*** Opening THE DATA ***

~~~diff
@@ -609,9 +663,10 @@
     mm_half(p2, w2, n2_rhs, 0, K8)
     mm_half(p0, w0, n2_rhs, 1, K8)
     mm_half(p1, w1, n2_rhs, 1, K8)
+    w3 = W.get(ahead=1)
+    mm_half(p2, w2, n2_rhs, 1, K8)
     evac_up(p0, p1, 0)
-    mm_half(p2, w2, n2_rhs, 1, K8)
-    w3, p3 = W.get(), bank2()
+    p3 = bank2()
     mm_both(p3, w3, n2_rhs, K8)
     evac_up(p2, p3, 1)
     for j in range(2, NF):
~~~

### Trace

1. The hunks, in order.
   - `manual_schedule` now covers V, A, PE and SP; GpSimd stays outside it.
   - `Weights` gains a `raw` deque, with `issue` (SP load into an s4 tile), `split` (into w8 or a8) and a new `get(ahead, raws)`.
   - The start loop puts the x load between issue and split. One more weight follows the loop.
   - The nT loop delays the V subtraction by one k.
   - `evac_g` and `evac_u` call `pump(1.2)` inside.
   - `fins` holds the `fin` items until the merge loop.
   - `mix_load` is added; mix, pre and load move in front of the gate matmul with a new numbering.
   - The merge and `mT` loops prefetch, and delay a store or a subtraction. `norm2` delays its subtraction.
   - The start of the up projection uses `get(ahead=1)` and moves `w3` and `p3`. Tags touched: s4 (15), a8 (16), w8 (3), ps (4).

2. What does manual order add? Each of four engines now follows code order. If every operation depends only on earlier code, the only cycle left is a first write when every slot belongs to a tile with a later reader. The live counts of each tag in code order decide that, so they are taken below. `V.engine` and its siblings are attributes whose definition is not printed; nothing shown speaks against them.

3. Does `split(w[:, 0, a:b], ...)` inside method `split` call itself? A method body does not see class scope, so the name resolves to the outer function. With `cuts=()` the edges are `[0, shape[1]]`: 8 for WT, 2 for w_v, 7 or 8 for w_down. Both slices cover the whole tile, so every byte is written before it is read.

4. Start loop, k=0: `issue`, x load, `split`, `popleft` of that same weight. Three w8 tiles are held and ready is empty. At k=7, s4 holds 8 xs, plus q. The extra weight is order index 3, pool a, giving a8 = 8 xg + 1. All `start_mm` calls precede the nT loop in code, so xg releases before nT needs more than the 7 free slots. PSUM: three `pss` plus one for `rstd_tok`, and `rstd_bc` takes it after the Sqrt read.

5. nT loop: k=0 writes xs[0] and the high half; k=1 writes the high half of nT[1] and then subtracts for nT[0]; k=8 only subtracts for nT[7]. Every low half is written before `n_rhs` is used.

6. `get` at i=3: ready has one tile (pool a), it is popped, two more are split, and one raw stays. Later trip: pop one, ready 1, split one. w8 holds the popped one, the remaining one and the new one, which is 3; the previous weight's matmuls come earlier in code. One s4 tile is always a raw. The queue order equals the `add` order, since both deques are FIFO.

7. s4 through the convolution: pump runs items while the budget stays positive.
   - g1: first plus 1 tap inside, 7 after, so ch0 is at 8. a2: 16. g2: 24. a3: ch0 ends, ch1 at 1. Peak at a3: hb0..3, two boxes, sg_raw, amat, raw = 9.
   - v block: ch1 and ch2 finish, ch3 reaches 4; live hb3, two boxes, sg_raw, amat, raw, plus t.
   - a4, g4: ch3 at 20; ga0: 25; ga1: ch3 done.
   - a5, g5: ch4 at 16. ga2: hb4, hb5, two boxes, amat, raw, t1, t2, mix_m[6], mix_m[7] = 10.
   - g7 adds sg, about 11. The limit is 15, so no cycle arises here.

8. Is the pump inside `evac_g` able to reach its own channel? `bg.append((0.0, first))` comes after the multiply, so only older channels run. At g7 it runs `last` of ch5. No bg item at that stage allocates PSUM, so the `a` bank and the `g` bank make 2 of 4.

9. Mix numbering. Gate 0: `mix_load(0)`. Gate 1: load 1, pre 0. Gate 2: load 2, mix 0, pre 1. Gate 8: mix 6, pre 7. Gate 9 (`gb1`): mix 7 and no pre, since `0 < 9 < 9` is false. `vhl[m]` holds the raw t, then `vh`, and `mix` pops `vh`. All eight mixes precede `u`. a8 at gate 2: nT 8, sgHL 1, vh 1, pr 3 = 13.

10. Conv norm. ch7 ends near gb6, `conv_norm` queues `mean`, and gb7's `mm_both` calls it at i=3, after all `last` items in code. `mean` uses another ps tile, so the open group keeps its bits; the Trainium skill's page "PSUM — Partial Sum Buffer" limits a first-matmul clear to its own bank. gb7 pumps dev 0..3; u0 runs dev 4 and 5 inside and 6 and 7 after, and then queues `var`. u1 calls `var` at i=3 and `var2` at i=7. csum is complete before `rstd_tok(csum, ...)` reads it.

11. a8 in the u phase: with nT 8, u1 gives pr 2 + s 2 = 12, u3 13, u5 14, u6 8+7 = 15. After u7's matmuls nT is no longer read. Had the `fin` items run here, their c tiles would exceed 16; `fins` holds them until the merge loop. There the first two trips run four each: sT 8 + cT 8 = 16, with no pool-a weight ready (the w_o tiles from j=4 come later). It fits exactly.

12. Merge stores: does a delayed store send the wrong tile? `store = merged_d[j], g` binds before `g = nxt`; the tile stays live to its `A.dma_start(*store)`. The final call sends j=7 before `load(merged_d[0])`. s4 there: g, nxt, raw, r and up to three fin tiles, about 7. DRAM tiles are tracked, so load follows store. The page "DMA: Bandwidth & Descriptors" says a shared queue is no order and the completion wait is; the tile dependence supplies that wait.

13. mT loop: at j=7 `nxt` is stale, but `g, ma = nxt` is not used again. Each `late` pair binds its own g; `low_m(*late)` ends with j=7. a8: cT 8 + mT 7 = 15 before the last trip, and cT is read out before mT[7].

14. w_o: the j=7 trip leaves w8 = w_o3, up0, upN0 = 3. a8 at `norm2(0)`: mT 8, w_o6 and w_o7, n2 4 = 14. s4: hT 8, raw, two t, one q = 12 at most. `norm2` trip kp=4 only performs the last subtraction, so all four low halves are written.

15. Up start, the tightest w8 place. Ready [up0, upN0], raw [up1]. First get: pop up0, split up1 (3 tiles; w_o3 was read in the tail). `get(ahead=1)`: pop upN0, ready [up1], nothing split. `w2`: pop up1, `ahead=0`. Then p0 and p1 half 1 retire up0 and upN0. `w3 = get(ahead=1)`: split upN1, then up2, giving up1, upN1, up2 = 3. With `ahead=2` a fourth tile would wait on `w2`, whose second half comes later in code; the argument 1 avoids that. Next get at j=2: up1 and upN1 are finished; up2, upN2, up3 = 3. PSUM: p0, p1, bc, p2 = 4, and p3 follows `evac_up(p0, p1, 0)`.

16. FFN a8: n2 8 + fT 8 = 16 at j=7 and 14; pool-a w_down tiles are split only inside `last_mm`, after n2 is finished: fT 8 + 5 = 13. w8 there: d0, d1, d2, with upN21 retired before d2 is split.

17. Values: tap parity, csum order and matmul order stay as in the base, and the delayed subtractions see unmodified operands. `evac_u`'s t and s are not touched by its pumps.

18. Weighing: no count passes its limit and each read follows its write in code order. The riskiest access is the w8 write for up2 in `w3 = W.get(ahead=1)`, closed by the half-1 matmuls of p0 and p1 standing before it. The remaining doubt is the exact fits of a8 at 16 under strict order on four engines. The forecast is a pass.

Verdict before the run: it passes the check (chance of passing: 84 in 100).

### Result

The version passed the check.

*** Closing THE DATA ***

__WORK TASK__.
Send back all of the material exactly as given.

__ANSWER BOX__.
~~~diff
@@ -609,9 +663,10 @@
     mm_half(p2, w2, n2_rhs, 0, K8)
     mm_half(p0, w0, n2_rhs, 1, K8)
     mm_half(p1, w1, n2_rhs, 1, K8)
+    w3 = W.get(ahead=1)
+    mm_half(p2, w2, n2_rhs, 1, K8)
     evac_up(p0, p1, 0)
-    mm_half(p2, w2, n2_rhs, 1, K8)
-    w3, p3 = W.get(), bank2()
+    p3 = bank2()
     mm_both(p3, w3, n2_rhs, K8)
     evac_up(p2, p3, 1)
     for j in range(2, NF):
~~~

### Trace

1. The hunks, in order.
   - `manual_schedule` now covers V, A, PE and SP; GpSimd stays outside it.
   - `Weights` gains a `raw` deque, with `issue` (SP load into an s4 tile), `split` (into w8 or a8) and a new `get(ahead, raws)`.
   - The start loop puts the x load between issue and split. One more weight follows the loop.
   - The nT loop delays the V subtraction by one k.
   - `evac_g` and `evac_u` call `pump(1.2)` inside.
   - `fins` holds the `fin` items until the merge loop.
   - `mix_load` is added; mix, pre and load move in front of the gate matmul with a new numbering.
   - The merge and `mT` loops prefetch, and delay a store or a subtraction. `norm2` delays its subtraction.
   - The start of the up projection uses `get(ahead=1)` and moves `w3` and `p3`. Tags touched: s4 (15), a8 (16), w8 (3), ps (4).

2. What does manual order add? Each of four engines now follows code order. If every operation depends only on earlier code, the only cycle left is a first write when every slot belongs to a tile with a later reader. The live counts of each tag in code order decide that, so they are taken below. `V.engine` and its siblings are attributes whose definition is not printed; nothing shown speaks against them.

3. Does `split(w[:, 0, a:b], ...)` inside method `split` call itself? A method body does not see class scope, so the name resolves to the outer function. With `cuts=()` the edges are `[0, shape[1]]`: 8 for WT, 2 for w_v, 7 or 8 for w_down. Both slices cover the whole tile, so every byte is written before it is read.

4. Start loop, k=0: `issue`, x load, `split`, `popleft` of that same weight. Three w8 tiles are held and ready is empty. At k=7, s4 holds 8 xs, plus q. The extra weight is order index 3, pool a, giving a8 = 8 xg + 1. All `start_mm` calls precede the nT loop in code, so xg releases before nT needs more than the 7 free slots. PSUM: three `pss` plus one for `rstd_tok`, and `rstd_bc` takes it after the Sqrt read.

5. nT loop: k=0 writes xs[0] and the high half; k=1 writes the high half of nT[1] and then subtracts for nT[0]; k=8 only subtracts for nT[7]. Every low half is written before `n_rhs` is used.

6. `get` at i=3: ready has one tile (pool a), it is popped, two more are split, and one raw stays. Later trip: pop one, ready 1, split one. w8 holds the popped one, the remaining one and the new one, which is 3; the previous weight's matmuls come earlier in code. One s4 tile is always a raw. The queue order equals the `add` order, since both deques are FIFO.

7. s4 through the convolution: pump runs items while the budget stays positive.
   - g1: first plus 1 tap inside, 7 after, so ch0 is at 8. a2: 16. g2: 24. a3: ch0 ends, ch1 at 1. Peak at a3: hb0..3, two boxes, sg_raw, amat, raw = 9.
   - v block: ch1 and ch2 finish, ch3 reaches 4; live hb3, two boxes, sg_raw, amat, raw, plus t.
   - a4, g4: ch3 at 20; ga0: 25; ga1: ch3 done.
   - a5, g5: ch4 at 16. ga2: hb4, hb5, two boxes, amat, raw, t1, t2, mix_m[6], mix_m[7] = 10.
   - g7 adds sg, about 11. The limit is 15, so no cycle arises here.

8. Is the pump inside `evac_g` able to reach its own channel? `bg.append((0.0, first))` comes after the multiply, so only older channels run. At g7 it runs `last` of ch5. No bg item at that stage allocates PSUM, so the `a` bank and the `g` bank make 2 of 4.

9. Mix numbering. Gate 0: `mix_load(0)`. Gate 1: load 1, pre 0. Gate 2: load 2, mix 0, pre 1. Gate 8: mix 6, pre 7. Gate 9 (`gb1`): mix 7 and no pre, since `0 < 9 < 9` is false. `vhl[m]` holds the raw t, then `vh`, and `mix` pops `vh`. All eight mixes precede `u`. a8 at gate 2: nT 8, sgHL 1, vh 1, pr 3 = 13.

10. Conv norm. ch7 ends near gb6, `conv_norm` queues `mean`, and gb7's `mm_both` calls it at i=3, after all `last` items in code. `mean` uses another ps tile, so the open group keeps its bits; the Trainium skill's page "PSUM — Partial Sum Buffer" limits a first-matmul clear to its own bank. gb7 pumps dev 0..3; u0 runs dev 4 and 5 inside and 6 and 7 after, and then queues `var`. u1 calls `var` at i=3 and `var2` at i=7. csum is complete before `rstd_tok(csum, ...)` reads it.

11. a8 in the u phase: with nT 8, u1 gives pr 2 + s 2 = 12, u3 13, u5 14, u6 8+7 = 15. After u7's matmuls nT is no longer read. Had the `fin` items run here, their c tiles would exceed 16; `fins` holds them until the merge loop. There the first two trips run four each: sT 8 + cT 8 = 16, with no pool-a weight ready (the w_o tiles from j=4 come later). It fits exactly.

12. Merge stores: does a delayed store send the wrong tile? `store = merged_d[j], g` binds before `g = nxt`; the tile stays live to its `A.dma_start(*store)`. The final call sends j=7 before `load(merged_d[0])`. s4 there: g, nxt, raw, r and up to three fin tiles, about 7. DRAM tiles are tracked, so load follows store. The page "DMA: Bandwidth & Descriptors" says a shared queue is no order and the completion wait is; the tile dependence supplies that wait.

13. mT loop: at j=7 `nxt` is stale, but `g, ma = nxt` is not used again. Each `late` pair binds its own g; `low_m(*late)` ends with j=7. a8: cT 8 + mT 7 = 15 before the last trip, and cT is read out before mT[7].

14. w_o: the j=7 trip leaves w8 = w_o3, up0, upN0 = 3. a8 at `norm2(0)`: mT 8, w_o6 and w_o7, n2 4 = 14. s4: hT 8, raw, two t, one q = 12 at most. `norm2` trip kp=4 only performs the last subtraction, so all four low halves are written.

15. Up start, the tightest w8 place. Ready [up0, upN0], raw [up1]. First get: pop up0, split up1 (3 tiles; w_o3 was read in the tail). `get(ahead=1)`: pop upN0, ready [up1], nothing split. `w2`: pop up1, `ahead=0`. Then p0 and p1 half 1 retire up0 and upN0. `w3 = get(ahead=1)`: split upN1, then up2, giving up1, upN1, up2 = 3. With `ahead=2` a fourth tile would wait on `w2`, whose second half comes later in code; the argument 1 avoids that. Next get at j=2: up1 and upN1 are finished; up2, upN2, up3 = 3. PSUM: p0, p1, bc, p2 = 4, and p3 follows `evac_up(p0, p1, 0)`.

16. FFN a8: n2 8 + fT 8 = 16 at j=7 and 14; pool-a w_down tiles are split only inside `last_mm`, after n2 is finished: fT 8 + 5 = 13. w8 there: d0, d1, d2, with upN21 retired before d2 is split.

17. Values: tap parity, csum order and matmul order stay as in the base, and the delayed subtractions see unmodified operands. `evac_u`'s t and s are not touched by its pumps.

18. Weighing: no count passes its limit and each read follows its write in code order. The riskiest access is the w8 write for up2 in `w3 = W.get(ahead=1)`, closed by the half-1 matmuls of p0 and p1 standing before it. The remaining doubt is the exact fits of a8 at 16 under strict order on four engines. The forecast is a pass.

Verdict before the run: it passes the check (chance of passing: 84 in 100).

### Result

The version passed the check.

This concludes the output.